** What you should do **
List each line of the data that holds the string "check".

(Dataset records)
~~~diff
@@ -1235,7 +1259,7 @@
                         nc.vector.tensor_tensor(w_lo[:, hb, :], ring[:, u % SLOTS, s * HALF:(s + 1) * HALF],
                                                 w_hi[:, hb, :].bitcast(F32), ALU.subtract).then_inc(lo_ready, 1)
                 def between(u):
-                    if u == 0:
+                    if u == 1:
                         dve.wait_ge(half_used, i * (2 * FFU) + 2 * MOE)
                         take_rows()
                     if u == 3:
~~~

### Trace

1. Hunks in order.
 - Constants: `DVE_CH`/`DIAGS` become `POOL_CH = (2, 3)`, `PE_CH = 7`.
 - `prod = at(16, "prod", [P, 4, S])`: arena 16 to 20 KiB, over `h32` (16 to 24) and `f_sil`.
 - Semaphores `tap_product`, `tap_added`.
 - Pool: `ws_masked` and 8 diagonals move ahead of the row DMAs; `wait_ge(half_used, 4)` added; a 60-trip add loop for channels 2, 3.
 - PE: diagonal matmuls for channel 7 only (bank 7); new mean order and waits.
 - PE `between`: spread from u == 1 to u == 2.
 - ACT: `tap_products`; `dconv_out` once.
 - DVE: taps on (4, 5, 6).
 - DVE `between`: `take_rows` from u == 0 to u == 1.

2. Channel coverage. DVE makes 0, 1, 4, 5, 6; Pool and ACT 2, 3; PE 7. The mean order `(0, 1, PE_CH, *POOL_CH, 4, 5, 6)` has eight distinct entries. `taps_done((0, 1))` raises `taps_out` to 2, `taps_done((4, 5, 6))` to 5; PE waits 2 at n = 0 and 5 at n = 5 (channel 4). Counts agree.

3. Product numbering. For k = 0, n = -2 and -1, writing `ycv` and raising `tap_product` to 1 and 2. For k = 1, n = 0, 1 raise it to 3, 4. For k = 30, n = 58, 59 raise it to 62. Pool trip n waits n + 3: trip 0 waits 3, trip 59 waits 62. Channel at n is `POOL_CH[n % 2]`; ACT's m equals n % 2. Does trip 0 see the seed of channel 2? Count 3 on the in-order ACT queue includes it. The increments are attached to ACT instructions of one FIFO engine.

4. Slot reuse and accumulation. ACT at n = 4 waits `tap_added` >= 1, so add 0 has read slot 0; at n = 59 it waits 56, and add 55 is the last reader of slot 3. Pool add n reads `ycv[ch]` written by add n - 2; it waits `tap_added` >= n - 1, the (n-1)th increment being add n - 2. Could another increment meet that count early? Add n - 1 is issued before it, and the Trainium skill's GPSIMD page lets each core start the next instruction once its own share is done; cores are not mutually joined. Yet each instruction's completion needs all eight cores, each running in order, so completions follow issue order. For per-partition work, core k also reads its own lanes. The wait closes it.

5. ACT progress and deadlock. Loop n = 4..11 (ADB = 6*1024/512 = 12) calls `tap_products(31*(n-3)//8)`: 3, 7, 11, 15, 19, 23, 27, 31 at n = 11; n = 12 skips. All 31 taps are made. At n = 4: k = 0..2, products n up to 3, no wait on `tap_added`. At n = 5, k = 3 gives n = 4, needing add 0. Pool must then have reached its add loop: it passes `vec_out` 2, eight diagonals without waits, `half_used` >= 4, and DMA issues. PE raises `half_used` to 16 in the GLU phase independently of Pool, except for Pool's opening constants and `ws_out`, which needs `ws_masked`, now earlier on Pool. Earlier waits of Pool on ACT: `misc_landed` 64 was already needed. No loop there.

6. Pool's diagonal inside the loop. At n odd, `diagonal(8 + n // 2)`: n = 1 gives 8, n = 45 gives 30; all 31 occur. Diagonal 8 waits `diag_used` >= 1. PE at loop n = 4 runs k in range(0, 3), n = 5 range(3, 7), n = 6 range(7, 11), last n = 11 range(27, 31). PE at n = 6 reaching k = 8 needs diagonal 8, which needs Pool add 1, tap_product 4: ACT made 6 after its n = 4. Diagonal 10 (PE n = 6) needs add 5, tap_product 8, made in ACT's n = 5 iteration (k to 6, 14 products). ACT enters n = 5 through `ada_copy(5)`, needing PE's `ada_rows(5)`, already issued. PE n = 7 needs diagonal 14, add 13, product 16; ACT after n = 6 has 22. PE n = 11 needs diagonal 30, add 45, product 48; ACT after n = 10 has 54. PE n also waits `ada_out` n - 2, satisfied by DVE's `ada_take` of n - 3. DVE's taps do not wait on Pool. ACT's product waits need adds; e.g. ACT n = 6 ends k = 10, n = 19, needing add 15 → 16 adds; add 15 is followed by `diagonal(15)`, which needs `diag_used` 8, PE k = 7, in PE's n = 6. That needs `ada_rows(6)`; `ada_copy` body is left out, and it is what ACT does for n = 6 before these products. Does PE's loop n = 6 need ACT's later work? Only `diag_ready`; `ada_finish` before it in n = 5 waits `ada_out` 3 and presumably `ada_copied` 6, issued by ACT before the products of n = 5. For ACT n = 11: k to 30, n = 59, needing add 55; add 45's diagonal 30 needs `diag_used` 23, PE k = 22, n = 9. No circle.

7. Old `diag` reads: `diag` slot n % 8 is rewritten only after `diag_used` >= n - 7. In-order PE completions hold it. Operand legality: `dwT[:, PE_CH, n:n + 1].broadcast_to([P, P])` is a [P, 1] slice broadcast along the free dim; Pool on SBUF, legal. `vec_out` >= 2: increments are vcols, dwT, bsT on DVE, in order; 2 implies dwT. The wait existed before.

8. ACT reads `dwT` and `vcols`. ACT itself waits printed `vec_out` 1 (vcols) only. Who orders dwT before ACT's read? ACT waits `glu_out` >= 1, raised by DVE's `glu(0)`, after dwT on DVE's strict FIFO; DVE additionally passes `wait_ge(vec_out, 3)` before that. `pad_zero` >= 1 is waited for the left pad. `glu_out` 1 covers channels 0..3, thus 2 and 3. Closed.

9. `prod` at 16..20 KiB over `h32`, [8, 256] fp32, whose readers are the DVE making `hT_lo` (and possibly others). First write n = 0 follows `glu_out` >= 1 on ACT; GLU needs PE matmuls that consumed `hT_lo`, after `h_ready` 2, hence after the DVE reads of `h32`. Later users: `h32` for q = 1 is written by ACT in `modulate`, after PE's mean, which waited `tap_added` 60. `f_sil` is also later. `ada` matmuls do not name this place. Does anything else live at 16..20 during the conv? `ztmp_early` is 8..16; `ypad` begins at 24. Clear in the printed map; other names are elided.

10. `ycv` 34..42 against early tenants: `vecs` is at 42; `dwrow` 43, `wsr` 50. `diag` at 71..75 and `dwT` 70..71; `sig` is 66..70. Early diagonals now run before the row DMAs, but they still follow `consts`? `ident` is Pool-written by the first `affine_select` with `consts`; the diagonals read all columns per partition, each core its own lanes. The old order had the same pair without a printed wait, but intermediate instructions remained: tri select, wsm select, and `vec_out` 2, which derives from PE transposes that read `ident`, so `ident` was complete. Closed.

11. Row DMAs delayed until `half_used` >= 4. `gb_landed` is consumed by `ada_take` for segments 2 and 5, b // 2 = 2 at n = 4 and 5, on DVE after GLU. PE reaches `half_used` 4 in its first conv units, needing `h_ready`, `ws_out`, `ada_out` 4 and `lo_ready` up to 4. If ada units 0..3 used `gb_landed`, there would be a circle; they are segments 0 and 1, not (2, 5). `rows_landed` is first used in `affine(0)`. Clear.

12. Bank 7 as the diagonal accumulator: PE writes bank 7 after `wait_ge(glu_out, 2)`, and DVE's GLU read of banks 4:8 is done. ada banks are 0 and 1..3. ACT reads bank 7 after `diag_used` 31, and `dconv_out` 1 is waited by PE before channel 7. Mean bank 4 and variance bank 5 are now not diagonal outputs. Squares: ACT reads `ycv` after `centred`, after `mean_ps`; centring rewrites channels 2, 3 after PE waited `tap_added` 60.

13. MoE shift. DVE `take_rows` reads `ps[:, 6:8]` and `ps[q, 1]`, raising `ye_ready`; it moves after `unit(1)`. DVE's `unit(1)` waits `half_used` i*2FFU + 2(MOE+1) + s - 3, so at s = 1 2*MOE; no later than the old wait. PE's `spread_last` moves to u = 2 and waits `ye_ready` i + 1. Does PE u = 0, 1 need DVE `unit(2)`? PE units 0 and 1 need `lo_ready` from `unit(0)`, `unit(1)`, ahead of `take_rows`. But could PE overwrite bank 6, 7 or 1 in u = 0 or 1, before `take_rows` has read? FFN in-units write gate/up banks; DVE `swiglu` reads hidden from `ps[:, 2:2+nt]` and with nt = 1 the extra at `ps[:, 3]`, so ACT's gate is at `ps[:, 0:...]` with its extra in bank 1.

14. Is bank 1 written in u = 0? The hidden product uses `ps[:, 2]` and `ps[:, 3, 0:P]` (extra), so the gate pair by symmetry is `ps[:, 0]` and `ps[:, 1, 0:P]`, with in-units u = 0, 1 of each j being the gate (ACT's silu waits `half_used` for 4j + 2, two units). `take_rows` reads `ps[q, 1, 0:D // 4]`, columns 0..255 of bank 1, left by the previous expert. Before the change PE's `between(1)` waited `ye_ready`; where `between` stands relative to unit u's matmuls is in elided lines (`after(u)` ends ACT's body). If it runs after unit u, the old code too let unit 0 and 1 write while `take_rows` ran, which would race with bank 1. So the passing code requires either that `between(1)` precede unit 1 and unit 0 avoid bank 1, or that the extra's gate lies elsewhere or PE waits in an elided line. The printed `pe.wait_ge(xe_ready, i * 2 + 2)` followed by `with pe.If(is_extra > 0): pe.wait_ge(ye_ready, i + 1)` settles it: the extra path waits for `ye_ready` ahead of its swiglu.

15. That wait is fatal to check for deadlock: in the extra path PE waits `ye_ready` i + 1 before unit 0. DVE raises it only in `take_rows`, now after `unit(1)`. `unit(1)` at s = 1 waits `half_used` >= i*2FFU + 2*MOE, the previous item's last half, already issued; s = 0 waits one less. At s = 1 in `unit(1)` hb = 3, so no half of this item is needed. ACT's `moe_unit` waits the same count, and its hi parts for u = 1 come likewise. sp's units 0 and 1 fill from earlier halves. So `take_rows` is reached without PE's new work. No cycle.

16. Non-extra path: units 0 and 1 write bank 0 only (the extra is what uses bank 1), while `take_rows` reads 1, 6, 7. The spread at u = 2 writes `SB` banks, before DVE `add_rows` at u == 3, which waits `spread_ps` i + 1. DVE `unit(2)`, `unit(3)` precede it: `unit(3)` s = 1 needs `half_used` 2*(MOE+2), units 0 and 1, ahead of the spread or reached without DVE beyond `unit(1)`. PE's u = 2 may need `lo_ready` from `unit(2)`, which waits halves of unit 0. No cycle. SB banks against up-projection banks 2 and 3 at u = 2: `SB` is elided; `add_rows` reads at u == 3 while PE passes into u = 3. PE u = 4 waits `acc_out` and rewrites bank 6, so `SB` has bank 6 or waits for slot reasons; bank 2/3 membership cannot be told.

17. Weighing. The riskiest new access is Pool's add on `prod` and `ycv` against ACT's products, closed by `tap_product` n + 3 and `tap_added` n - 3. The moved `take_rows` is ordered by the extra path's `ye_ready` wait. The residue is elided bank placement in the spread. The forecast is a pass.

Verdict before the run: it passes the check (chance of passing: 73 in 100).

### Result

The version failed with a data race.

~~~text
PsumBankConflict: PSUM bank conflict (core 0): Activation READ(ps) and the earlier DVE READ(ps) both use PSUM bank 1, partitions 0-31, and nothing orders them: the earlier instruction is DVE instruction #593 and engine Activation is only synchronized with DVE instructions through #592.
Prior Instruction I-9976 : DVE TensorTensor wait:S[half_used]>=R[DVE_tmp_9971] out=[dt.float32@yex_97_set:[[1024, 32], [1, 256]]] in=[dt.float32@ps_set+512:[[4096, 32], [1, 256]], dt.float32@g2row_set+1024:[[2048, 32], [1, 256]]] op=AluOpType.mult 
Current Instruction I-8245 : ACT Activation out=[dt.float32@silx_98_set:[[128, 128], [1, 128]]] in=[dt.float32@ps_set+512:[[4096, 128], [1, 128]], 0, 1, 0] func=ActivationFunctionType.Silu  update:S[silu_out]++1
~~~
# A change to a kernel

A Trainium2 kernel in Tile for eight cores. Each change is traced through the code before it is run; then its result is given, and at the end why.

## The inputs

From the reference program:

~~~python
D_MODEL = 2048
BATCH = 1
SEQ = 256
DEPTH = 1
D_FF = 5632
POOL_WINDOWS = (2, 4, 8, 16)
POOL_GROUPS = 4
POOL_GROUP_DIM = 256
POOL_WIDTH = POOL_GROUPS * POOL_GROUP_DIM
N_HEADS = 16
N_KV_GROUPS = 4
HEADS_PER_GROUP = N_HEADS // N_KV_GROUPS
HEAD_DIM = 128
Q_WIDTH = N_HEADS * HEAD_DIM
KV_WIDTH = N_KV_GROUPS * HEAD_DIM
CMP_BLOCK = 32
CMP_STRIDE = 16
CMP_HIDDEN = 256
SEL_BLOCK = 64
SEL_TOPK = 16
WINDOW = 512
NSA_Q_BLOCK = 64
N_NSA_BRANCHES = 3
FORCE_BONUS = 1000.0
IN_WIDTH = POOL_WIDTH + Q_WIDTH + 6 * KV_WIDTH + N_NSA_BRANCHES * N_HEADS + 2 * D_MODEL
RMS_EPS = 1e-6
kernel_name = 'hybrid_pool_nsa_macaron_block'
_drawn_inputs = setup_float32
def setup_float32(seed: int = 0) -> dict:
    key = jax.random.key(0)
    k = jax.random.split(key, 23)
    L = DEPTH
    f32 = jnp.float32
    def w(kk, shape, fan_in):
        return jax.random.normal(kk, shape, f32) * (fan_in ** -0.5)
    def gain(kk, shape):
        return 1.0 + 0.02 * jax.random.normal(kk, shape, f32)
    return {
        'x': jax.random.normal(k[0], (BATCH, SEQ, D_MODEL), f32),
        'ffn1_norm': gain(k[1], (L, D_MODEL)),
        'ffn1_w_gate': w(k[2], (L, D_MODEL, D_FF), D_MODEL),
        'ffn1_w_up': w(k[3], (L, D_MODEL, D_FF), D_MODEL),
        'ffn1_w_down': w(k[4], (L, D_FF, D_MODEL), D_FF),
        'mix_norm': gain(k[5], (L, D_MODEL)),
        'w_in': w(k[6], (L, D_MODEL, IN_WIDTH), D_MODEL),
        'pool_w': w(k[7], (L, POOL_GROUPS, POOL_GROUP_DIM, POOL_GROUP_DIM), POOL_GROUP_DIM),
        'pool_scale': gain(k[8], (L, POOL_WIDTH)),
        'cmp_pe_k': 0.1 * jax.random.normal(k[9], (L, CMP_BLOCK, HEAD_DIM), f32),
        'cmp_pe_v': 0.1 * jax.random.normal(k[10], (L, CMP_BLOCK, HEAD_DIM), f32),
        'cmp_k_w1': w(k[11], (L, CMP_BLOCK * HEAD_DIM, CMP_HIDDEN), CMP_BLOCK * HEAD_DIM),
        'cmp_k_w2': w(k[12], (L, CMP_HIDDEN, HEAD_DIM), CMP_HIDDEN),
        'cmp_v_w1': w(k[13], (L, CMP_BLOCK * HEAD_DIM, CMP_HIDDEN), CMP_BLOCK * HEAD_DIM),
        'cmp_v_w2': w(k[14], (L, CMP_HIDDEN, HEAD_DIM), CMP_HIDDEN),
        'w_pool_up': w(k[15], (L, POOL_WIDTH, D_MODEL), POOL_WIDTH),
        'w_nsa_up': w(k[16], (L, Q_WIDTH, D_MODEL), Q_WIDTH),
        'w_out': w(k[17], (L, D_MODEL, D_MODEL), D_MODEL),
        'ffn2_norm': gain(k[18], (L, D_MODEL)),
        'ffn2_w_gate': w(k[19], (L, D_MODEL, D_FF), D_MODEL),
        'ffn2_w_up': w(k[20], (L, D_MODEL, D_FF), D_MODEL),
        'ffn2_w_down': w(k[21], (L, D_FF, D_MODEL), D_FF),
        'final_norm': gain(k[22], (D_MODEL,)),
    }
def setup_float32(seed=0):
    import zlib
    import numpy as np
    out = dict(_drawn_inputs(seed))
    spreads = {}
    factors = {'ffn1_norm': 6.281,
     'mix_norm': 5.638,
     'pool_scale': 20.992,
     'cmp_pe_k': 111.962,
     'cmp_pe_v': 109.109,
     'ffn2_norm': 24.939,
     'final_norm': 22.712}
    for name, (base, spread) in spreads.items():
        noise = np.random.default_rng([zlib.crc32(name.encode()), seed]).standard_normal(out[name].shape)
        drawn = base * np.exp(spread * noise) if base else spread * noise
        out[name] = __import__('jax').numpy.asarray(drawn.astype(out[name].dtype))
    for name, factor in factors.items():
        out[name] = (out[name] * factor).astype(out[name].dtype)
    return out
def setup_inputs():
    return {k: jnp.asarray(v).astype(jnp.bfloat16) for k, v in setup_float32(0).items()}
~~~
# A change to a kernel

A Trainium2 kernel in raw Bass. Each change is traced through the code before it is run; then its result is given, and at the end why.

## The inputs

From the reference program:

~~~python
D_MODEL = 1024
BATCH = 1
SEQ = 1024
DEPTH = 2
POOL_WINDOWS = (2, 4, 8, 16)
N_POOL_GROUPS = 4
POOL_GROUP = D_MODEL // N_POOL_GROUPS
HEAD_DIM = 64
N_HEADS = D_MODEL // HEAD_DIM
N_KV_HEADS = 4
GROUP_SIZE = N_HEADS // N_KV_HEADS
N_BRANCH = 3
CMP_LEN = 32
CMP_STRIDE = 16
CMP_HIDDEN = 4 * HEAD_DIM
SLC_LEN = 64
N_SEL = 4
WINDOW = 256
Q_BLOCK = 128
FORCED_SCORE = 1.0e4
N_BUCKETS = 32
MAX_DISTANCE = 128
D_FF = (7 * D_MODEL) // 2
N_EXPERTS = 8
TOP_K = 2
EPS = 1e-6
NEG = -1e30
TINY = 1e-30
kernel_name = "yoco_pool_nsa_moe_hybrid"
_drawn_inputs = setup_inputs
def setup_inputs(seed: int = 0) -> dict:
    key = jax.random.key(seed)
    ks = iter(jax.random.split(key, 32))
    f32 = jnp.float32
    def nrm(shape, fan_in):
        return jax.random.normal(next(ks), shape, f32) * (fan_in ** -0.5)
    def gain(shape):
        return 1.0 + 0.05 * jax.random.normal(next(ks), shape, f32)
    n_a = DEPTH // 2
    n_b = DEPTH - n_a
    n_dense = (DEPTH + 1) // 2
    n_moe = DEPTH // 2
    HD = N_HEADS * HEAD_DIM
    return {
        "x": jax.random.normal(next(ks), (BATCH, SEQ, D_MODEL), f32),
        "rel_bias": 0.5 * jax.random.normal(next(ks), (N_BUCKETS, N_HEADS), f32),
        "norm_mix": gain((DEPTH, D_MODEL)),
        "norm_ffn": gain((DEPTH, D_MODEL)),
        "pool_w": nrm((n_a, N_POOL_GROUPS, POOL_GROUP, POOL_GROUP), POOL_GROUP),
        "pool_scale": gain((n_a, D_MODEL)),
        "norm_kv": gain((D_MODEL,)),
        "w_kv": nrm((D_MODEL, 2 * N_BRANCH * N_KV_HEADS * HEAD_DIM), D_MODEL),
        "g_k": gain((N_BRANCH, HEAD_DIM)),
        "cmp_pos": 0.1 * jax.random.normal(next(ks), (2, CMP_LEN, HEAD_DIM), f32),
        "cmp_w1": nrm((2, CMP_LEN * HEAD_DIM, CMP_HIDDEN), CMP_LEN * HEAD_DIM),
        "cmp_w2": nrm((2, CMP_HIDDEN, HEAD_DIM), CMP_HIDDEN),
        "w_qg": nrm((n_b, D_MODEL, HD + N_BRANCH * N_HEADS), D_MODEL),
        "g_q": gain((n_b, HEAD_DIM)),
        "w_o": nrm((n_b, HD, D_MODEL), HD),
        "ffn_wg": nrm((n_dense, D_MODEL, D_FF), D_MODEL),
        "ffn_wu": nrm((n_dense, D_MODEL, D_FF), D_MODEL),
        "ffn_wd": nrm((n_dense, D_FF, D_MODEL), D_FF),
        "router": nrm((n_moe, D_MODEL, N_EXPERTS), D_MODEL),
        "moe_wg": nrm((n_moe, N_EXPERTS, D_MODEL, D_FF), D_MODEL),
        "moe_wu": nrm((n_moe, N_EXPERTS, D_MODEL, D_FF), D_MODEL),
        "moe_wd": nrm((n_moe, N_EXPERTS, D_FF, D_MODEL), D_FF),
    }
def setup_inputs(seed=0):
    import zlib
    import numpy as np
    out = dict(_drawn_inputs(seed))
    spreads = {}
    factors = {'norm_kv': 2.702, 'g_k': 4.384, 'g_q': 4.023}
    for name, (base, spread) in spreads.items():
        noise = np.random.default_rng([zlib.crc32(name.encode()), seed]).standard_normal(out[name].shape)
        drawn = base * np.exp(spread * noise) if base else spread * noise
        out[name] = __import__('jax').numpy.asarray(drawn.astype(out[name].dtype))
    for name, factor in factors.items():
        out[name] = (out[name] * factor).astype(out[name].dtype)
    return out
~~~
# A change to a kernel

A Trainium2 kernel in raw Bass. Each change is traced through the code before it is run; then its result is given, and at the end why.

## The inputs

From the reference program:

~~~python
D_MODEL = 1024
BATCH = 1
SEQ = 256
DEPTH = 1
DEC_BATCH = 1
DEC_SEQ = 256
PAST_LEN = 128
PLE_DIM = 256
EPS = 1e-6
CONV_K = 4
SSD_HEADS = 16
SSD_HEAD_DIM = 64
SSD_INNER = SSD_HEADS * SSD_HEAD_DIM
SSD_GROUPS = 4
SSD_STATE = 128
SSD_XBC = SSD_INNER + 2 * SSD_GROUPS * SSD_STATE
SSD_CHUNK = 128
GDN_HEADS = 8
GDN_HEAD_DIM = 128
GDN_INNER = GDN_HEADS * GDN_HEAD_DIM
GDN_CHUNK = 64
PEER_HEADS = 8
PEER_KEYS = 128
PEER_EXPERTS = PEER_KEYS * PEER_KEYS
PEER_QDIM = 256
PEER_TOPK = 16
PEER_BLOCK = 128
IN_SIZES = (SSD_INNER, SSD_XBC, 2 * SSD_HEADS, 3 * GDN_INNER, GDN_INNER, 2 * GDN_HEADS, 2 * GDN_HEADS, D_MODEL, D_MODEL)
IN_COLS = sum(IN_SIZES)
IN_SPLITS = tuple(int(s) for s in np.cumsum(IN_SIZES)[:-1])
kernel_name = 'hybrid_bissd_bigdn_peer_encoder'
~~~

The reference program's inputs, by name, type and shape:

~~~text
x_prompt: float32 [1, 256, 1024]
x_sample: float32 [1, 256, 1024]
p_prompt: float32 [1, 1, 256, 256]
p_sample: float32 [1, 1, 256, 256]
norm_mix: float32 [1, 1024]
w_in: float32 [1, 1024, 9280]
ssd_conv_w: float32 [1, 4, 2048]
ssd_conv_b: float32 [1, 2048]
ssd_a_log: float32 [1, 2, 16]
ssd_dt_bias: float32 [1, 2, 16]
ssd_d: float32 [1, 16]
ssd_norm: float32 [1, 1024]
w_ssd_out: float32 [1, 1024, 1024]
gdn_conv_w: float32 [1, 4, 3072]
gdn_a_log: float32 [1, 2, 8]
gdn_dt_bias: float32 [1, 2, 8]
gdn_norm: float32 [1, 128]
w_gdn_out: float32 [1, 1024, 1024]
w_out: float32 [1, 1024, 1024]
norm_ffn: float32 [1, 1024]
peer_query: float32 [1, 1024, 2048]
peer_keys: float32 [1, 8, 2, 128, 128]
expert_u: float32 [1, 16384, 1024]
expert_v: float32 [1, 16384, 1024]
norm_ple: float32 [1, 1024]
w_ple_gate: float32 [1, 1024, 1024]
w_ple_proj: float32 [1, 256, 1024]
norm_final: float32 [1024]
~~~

** Output below **
15. That wait is fatal to check for deadlock: in the extra path PE waits `ye_ready` i + 1 before unit 0. DVE raises it only in `take_rows`, now after `unit(1)`. `unit(1)` at s = 1 waits `half_used` >= i*2FFU + 2*MOE, the previous item's last half, already issued; s = 0 waits one less. At s = 1 in `unit(1)` hb = 3, so no half of this item is needed. ACT's `moe_unit` waits the same count, and its hi parts for u = 1 come likewise. sp's units 0 and 1 fill from earlier halves. So `take_rows` is reached without PE's new work. No cycle.
Verdict before the run: it passes the check (chance of passing: 73 in 100).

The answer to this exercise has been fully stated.